● Action item
Only one stretch of the records below should be repeated. It starts with the line containing "# A change to a kernel" and goes on through the line containing "d, SWA_IN), d", exactly as written.
### The data ###
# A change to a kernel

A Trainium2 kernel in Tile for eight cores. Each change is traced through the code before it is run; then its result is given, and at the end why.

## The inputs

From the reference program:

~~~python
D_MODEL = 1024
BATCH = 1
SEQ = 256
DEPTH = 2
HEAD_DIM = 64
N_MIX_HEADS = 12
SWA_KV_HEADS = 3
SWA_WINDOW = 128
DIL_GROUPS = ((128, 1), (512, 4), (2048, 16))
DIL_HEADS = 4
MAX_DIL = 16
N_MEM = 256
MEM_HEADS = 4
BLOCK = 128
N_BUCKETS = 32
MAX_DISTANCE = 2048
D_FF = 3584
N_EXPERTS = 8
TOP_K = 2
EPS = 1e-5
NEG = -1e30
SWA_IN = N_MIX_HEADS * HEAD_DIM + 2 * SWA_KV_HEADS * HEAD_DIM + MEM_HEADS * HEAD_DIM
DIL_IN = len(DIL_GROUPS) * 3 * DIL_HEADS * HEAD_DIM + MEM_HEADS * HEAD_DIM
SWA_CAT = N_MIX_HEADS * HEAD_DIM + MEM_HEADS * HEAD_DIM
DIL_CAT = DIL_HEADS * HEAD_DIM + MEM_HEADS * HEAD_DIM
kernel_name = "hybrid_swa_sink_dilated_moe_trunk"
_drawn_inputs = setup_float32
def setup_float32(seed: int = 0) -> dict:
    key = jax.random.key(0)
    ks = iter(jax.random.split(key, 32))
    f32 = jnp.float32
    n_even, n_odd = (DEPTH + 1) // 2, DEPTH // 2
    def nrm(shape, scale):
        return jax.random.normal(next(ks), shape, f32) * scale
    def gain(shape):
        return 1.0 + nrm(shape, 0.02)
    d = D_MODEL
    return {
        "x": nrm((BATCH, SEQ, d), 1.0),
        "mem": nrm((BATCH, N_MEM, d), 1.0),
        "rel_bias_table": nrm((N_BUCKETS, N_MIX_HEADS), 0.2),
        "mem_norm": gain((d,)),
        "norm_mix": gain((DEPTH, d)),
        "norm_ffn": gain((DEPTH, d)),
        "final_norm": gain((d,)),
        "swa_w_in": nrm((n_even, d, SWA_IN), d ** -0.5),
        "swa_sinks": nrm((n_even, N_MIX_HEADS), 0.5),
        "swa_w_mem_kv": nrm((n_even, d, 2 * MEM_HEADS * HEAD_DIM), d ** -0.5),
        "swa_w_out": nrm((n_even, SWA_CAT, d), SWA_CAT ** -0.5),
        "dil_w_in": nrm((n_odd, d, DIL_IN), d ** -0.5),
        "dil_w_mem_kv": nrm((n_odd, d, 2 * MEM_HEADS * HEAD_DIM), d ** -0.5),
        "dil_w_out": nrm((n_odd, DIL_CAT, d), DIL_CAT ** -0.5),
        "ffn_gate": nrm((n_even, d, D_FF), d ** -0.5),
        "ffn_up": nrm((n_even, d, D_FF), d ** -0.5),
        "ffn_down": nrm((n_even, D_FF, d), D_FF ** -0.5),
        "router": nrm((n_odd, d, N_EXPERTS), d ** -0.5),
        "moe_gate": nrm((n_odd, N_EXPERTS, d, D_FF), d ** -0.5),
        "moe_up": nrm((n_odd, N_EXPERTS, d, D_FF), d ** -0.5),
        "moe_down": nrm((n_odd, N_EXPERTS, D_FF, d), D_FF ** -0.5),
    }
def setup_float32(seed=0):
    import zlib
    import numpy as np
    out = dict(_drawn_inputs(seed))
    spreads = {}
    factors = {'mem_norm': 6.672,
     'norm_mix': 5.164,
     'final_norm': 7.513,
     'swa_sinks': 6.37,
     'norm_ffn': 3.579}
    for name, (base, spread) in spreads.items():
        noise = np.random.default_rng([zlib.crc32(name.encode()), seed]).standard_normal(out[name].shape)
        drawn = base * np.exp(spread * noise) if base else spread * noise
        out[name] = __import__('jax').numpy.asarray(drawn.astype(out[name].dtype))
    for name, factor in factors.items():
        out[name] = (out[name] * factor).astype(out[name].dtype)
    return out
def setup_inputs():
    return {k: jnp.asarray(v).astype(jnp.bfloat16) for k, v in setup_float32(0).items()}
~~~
###
### The data ###
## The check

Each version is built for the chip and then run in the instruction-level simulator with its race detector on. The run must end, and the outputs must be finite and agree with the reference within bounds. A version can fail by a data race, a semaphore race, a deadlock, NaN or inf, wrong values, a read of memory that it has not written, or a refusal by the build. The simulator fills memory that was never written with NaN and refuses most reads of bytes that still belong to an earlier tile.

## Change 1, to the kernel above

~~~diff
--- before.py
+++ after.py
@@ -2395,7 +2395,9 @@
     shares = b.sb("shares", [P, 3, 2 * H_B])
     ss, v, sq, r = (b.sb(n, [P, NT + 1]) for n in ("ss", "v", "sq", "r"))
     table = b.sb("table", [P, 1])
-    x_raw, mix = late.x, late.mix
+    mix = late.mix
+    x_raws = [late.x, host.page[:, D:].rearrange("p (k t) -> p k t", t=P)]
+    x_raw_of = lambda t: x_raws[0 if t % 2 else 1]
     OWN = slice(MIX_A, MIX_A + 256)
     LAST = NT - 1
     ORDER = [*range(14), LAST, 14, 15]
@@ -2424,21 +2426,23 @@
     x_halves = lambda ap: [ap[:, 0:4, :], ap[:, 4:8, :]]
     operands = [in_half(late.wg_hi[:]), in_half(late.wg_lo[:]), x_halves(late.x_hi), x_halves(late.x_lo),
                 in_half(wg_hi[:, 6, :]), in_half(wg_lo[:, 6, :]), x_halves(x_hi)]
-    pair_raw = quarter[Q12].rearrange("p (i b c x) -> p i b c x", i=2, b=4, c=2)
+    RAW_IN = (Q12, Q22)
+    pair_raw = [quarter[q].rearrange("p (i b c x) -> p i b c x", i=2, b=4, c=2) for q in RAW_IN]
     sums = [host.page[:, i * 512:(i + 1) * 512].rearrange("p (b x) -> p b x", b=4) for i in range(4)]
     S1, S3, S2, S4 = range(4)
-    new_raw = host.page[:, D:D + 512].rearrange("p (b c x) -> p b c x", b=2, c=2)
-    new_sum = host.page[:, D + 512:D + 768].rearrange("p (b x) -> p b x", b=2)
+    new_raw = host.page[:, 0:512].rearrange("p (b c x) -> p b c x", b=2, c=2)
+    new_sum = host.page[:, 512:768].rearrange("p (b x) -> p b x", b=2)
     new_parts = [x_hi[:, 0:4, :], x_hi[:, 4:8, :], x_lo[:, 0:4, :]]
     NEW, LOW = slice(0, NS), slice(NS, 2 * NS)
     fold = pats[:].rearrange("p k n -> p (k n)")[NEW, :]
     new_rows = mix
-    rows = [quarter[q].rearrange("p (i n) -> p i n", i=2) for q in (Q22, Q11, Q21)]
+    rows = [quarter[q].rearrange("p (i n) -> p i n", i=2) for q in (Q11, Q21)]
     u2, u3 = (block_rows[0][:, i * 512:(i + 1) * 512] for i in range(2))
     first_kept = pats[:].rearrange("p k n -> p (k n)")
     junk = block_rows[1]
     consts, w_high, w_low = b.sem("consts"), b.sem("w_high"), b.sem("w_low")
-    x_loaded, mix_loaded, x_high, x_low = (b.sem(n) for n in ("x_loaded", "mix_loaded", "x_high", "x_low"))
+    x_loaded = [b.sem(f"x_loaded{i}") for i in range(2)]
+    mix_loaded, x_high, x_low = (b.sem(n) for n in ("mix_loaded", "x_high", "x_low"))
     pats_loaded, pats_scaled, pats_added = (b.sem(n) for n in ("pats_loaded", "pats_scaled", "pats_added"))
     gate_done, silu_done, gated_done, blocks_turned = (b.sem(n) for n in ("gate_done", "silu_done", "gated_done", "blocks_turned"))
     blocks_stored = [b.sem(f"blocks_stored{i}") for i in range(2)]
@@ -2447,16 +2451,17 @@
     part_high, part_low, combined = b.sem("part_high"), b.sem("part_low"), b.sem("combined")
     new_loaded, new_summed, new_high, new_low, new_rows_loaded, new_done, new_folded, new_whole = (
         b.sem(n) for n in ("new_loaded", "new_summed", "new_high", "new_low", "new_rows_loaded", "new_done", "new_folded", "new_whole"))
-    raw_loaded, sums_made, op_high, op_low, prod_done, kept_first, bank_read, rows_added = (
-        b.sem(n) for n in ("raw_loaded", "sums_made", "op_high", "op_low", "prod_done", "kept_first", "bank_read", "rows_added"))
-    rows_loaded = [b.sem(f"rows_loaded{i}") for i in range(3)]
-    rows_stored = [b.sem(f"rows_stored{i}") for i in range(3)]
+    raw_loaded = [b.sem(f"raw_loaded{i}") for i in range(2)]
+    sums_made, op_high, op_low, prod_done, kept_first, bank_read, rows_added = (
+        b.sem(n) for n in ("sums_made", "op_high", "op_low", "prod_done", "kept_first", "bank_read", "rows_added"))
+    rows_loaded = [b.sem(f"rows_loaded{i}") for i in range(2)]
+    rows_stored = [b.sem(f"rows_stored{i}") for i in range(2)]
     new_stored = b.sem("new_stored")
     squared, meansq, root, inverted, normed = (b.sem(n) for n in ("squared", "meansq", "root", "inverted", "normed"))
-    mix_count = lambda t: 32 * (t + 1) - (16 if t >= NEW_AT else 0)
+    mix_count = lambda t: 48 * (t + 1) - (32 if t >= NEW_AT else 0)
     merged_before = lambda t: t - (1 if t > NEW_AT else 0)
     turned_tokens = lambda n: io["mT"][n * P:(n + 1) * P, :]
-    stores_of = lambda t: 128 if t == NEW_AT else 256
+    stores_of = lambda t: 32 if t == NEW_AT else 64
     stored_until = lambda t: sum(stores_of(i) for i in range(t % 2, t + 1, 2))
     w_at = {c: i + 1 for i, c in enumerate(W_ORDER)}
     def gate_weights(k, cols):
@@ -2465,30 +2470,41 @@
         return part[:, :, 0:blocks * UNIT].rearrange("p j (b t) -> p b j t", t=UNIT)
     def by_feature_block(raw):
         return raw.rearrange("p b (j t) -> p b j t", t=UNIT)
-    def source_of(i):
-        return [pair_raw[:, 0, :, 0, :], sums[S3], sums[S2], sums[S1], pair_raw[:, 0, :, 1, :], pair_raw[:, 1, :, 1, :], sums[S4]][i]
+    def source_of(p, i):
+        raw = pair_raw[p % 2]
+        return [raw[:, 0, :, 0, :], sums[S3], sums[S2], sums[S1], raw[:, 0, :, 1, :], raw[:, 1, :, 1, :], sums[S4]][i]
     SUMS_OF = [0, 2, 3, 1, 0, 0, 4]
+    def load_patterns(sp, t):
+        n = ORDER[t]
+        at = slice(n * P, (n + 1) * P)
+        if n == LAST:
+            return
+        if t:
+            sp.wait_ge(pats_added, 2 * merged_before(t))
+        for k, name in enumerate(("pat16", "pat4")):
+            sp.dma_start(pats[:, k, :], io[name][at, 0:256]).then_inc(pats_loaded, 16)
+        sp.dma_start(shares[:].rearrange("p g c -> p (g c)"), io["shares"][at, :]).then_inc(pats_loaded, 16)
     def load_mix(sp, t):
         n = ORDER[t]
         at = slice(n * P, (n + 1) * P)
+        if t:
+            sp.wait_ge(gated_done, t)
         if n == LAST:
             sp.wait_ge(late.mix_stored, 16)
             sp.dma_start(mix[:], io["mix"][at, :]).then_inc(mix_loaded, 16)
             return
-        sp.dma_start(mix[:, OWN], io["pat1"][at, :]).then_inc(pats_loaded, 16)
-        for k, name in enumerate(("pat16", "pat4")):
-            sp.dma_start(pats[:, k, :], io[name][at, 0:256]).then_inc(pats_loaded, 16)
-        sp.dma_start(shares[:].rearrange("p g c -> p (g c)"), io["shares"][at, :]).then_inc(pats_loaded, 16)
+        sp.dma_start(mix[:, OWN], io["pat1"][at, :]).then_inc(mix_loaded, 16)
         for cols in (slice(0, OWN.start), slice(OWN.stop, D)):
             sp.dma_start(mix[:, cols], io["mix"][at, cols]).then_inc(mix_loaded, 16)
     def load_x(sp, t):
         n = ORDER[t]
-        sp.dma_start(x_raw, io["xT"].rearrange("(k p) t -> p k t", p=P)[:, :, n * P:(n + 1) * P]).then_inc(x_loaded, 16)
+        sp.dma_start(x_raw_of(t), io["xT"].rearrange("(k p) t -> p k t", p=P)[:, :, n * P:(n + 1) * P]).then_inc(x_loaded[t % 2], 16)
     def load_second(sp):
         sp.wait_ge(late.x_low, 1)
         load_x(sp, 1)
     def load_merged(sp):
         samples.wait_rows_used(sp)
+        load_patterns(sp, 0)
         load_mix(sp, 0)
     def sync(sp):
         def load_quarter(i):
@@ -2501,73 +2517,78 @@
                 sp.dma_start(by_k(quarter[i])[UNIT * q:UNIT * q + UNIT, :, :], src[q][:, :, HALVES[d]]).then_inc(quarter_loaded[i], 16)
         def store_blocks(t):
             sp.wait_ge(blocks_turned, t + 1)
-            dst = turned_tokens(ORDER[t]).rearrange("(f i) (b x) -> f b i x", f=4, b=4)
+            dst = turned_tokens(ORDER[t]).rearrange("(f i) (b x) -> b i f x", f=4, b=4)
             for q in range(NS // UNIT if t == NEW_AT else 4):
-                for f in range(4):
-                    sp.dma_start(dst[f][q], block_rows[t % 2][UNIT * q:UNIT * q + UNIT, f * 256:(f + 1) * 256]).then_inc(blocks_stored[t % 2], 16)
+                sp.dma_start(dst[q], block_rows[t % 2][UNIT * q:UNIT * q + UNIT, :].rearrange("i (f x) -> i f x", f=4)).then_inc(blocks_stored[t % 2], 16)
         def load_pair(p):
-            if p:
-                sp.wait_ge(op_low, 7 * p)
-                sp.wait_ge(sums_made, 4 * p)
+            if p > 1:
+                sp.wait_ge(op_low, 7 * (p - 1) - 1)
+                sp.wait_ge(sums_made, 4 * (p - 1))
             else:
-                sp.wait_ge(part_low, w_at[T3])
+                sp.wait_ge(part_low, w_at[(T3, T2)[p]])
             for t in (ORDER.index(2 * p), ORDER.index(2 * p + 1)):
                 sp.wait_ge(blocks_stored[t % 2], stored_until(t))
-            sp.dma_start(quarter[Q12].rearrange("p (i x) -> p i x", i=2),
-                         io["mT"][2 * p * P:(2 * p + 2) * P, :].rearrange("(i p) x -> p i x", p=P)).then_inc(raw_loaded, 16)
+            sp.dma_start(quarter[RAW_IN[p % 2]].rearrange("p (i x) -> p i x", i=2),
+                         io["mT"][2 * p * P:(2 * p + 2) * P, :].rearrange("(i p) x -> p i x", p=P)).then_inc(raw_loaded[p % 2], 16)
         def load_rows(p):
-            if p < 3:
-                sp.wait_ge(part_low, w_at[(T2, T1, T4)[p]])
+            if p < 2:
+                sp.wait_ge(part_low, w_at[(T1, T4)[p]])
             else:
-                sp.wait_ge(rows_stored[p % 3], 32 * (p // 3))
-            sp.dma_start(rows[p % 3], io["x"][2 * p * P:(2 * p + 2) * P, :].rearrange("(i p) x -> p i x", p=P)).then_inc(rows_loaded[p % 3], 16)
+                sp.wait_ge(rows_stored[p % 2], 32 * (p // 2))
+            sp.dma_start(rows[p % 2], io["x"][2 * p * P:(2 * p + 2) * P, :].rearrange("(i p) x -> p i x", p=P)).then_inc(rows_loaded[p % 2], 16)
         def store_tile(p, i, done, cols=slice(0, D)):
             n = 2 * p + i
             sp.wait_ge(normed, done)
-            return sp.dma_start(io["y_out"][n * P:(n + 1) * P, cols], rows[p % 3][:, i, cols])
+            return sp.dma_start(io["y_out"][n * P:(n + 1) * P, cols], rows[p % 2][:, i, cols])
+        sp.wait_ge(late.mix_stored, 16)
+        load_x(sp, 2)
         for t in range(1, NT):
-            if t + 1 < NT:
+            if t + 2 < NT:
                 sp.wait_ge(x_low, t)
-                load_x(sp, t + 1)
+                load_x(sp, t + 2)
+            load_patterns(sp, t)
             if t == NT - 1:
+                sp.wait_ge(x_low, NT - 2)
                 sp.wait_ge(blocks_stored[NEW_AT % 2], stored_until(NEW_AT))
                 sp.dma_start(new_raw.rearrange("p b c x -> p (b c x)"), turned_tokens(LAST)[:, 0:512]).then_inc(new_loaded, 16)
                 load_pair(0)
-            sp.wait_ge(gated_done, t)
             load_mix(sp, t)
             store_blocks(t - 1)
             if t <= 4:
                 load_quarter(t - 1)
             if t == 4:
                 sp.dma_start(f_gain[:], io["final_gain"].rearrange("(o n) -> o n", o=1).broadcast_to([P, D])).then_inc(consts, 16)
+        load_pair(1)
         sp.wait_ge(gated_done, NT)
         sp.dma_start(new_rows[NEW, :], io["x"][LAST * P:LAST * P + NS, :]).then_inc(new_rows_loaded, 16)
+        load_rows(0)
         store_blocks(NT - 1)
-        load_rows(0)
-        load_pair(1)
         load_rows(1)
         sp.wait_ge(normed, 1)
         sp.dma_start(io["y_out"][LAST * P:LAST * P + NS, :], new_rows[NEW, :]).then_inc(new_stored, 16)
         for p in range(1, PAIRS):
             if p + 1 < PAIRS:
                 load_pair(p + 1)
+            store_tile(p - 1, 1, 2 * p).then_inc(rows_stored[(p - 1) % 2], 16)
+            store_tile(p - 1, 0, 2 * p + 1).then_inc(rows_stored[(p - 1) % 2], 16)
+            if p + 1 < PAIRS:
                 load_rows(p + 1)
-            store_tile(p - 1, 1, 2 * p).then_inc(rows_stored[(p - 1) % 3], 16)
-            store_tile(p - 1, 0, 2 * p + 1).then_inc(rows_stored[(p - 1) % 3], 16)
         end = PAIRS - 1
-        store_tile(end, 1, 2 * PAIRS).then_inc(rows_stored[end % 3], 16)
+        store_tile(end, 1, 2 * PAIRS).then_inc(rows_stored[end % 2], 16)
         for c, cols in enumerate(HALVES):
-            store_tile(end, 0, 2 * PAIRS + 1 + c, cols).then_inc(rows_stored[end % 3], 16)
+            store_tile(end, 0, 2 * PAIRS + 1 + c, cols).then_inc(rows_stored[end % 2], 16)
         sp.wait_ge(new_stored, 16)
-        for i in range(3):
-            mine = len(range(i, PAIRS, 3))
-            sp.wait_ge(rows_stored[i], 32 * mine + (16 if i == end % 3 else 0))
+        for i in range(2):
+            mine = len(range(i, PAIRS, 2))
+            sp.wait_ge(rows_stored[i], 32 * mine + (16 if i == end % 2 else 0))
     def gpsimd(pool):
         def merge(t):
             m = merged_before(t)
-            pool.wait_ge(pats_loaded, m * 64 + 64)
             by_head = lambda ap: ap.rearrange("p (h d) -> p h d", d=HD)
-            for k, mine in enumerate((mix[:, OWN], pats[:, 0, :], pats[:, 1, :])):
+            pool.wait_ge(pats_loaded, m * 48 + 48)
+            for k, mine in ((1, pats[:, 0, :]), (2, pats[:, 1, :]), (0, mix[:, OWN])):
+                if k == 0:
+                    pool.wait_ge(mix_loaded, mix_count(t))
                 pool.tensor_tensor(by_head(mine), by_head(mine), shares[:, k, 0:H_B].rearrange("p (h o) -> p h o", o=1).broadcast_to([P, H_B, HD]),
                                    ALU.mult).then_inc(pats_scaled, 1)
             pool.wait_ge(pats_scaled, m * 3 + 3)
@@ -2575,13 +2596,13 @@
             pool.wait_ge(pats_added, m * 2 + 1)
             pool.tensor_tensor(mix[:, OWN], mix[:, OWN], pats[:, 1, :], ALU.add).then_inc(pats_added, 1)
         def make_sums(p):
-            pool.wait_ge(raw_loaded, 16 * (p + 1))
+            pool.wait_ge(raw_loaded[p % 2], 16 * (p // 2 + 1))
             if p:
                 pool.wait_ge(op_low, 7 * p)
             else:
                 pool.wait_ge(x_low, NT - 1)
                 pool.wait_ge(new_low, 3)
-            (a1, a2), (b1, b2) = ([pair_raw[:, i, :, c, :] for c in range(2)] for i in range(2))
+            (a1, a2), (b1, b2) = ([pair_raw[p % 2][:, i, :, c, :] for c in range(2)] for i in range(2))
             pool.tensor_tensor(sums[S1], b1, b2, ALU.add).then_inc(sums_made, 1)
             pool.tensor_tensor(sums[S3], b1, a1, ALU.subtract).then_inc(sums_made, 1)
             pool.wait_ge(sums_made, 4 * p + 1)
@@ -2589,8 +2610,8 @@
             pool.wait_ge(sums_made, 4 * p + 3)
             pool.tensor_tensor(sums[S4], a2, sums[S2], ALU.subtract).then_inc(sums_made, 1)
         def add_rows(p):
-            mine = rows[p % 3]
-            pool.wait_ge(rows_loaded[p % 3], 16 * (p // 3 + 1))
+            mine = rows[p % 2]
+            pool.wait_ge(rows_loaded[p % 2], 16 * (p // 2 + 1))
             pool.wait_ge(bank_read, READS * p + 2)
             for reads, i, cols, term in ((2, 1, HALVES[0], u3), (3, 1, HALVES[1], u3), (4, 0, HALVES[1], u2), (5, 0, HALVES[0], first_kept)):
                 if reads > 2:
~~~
###
● Finished exercise
# A change to a kernel

A Trainium2 kernel in Tile for eight cores. Each change is traced through the code before it is run; then its result is given, and at the end why.

## The inputs

From the reference program:

~~~python
D_MODEL = 1024
BATCH = 1
SEQ = 256
DEPTH = 2
HEAD_DIM = 64
N_MIX_HEADS = 12
SWA_KV_HEADS = 3
SWA_WINDOW = 128
DIL_GROUPS = ((128, 1), (512, 4), (2048, 16))
DIL_HEADS = 4
MAX_DIL = 16
N_MEM = 256
MEM_HEADS = 4
BLOCK = 128
N_BUCKETS = 32
MAX_DISTANCE = 2048
D_FF = 3584
N_EXPERTS = 8
TOP_K = 2
EPS = 1e-5
NEG = -1e30
SWA_IN = N_MIX_HEADS * HEAD_DIM + 2 * SWA_KV_HEADS * HEAD_DIM + MEM_HEADS * HEAD_DIM
DIL_IN = len(DIL_GROUPS) * 3 * DIL_HEADS * HEAD_DIM + MEM_HEADS * HEAD_DIM
SWA_CAT = N_MIX_HEADS * HEAD_DIM + MEM_HEADS * HEAD_DIM
DIL_CAT = DIL_HEADS * HEAD_DIM + MEM_HEADS * HEAD_DIM
kernel_name = "hybrid_swa_sink_dilated_moe_trunk"
_drawn_inputs = setup_float32
def setup_float32(seed: int = 0) -> dict:
    key = jax.random.key(0)
    ks = iter(jax.random.split(key, 32))
    f32 = jnp.float32
    n_even, n_odd = (DEPTH + 1) // 2, DEPTH // 2
    def nrm(shape, scale):
        return jax.random.normal(next(ks), shape, f32) * scale
    def gain(shape):
        return 1.0 + nrm(shape, 0.02)
    d = D_MODEL
    return {
        "x": nrm((BATCH, SEQ, d), 1.0),
        "mem": nrm((BATCH, N_MEM, d), 1.0),
        "rel_bias_table": nrm((N_BUCKETS, N_MIX_HEADS), 0.2),
        "mem_norm": gain((d,)),
        "norm_mix": gain((DEPTH, d)),
        "norm_ffn": gain((DEPTH, d)),
        "final_norm": gain((d,)),
        "swa_w_in": nrm((n_even, d, SWA_IN), d ** -0.5),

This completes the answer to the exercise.